Search the listing below for the string "silus", then copy every line it appears in.

» Material shown
────────────────────────────────────────
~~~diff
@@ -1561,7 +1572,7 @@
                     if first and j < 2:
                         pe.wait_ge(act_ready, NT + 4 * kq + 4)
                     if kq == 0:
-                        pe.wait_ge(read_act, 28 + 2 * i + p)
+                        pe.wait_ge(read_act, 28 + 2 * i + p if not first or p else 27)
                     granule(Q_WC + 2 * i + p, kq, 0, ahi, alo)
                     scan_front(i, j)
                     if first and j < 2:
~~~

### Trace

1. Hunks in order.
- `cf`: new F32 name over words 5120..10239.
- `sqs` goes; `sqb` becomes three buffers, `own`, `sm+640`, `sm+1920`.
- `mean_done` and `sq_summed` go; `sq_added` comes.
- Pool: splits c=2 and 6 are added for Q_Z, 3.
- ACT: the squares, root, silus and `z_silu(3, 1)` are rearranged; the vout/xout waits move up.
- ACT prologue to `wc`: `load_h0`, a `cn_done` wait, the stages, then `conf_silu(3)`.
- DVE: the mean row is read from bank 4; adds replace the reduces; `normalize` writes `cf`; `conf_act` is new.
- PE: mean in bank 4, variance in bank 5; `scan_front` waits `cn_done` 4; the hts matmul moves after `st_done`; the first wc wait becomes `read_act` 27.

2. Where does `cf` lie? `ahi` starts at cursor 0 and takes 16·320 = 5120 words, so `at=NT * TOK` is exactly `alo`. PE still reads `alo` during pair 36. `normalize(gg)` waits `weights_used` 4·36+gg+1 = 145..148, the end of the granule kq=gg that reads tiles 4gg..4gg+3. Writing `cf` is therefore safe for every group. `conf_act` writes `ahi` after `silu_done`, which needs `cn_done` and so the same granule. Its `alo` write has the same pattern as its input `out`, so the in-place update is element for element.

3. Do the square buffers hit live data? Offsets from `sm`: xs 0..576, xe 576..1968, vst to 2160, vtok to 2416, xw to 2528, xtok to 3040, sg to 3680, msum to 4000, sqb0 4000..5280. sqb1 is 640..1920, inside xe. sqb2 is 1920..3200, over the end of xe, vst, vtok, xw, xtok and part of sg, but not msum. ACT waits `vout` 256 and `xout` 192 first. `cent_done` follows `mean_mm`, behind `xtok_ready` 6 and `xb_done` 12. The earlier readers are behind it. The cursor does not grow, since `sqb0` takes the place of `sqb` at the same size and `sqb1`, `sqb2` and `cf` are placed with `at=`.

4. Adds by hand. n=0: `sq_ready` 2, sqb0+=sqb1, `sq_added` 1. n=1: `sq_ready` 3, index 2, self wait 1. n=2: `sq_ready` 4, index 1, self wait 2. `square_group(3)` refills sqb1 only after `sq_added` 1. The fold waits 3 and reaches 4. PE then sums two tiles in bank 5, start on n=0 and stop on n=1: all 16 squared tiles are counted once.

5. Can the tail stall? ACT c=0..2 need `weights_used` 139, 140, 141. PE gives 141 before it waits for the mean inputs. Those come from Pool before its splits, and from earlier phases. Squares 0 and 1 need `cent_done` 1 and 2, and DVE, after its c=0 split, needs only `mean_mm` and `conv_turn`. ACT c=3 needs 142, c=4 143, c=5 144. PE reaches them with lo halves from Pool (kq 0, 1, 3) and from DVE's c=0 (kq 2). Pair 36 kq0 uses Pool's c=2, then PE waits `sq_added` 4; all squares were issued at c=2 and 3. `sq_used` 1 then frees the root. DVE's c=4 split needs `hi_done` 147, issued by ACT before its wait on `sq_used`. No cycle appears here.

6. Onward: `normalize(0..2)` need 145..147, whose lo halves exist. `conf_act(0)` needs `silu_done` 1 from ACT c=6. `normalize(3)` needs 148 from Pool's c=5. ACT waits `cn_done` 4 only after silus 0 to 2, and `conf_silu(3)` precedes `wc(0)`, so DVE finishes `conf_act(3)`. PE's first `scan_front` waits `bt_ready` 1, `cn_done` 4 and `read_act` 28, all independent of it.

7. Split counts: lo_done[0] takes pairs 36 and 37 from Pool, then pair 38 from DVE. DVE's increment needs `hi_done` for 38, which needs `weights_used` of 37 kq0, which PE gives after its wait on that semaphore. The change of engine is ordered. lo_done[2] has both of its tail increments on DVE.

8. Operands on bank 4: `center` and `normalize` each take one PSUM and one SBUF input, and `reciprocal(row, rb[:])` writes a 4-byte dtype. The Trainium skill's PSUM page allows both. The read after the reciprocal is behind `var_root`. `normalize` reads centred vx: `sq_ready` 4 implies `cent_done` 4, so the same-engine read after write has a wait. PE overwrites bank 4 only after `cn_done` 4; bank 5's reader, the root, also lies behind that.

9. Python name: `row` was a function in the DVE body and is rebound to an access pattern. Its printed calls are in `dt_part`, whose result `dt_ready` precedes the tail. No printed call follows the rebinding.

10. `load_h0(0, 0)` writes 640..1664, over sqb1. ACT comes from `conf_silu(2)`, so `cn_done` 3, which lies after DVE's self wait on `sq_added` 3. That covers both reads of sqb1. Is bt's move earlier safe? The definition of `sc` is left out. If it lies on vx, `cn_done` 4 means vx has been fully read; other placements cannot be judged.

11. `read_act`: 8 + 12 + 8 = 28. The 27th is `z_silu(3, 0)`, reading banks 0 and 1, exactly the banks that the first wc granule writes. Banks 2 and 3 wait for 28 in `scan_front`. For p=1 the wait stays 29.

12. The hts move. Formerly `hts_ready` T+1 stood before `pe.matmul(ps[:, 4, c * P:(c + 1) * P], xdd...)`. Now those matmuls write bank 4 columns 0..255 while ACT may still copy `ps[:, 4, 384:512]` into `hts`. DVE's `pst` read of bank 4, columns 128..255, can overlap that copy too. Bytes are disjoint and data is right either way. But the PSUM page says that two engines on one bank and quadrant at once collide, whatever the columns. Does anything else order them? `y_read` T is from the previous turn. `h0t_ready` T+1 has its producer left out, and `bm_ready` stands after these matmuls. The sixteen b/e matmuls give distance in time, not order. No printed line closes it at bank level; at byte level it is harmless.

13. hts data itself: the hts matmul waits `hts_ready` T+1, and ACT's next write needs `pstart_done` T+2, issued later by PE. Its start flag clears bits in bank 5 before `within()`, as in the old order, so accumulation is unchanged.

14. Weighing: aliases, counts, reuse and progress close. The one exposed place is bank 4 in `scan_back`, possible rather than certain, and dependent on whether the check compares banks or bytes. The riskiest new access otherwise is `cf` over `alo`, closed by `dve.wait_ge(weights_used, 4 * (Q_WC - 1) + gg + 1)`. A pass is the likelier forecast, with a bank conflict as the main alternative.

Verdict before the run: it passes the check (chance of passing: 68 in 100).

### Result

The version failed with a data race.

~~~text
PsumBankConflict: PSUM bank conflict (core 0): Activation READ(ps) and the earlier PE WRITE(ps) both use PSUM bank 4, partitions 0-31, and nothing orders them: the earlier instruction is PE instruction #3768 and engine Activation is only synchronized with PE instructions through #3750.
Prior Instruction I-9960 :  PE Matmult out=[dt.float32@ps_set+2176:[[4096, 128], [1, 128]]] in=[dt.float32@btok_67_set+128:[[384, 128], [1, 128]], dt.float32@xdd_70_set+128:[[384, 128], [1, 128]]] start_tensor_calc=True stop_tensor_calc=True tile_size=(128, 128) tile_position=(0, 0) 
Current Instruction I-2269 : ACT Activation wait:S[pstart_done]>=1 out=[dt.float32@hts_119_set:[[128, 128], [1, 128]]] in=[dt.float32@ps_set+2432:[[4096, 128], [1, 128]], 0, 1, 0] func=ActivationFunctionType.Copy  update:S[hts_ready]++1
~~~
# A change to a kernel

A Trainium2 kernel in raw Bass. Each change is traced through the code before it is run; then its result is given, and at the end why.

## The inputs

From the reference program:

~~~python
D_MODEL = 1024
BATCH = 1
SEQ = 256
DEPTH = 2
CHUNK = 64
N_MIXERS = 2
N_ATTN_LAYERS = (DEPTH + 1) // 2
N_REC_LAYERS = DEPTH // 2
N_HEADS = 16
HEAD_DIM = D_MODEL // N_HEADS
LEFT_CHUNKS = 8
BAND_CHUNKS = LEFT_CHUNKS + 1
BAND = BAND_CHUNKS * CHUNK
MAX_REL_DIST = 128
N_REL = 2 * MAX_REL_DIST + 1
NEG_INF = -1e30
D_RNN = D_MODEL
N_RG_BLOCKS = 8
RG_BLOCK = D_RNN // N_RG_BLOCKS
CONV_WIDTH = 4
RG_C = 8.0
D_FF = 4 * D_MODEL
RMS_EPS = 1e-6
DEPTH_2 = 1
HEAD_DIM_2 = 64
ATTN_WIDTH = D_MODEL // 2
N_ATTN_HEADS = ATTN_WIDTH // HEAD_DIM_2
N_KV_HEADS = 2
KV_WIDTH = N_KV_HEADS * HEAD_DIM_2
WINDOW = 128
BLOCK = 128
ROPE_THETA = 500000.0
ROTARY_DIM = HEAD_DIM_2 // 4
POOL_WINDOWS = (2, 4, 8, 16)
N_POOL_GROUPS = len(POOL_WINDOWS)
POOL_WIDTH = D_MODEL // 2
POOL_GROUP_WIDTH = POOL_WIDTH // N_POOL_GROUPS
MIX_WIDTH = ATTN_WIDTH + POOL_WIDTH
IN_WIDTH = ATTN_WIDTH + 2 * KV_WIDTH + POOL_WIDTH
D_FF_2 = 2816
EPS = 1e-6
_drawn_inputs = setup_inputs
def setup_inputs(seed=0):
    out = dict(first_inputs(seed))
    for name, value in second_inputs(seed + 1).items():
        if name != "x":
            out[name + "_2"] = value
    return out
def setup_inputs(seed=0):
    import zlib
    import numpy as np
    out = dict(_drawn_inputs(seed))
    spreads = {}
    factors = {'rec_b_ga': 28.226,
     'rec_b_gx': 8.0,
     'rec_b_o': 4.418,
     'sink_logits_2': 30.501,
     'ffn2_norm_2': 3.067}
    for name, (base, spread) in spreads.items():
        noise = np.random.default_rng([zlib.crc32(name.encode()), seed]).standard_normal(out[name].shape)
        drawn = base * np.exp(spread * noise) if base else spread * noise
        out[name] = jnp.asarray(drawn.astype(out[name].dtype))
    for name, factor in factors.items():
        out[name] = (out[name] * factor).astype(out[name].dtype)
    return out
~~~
────────────────────────────────────────
» Answer to the problem
- ACT: the squares, root, silus and `z_silu(3, 1)` are rearranged; the vout/xout waits move up.
6. Onward: `normalize(0..2)` need 145..147, whose lo halves exist. `conf_act(0)` needs `silu_done` 1 from ACT c=6. `normalize(3)` needs 148 from Pool's c=5. ACT waits `cn_done` 4 only after silus 0 to 2, and `conf_silu(3)` precedes `wc(0)`, so DVE finishes `conf_act(3)`. PE's first `scan_front` waits `bt_ready` 1, `cn_done` 4 and `read_act` 28, all independent of it.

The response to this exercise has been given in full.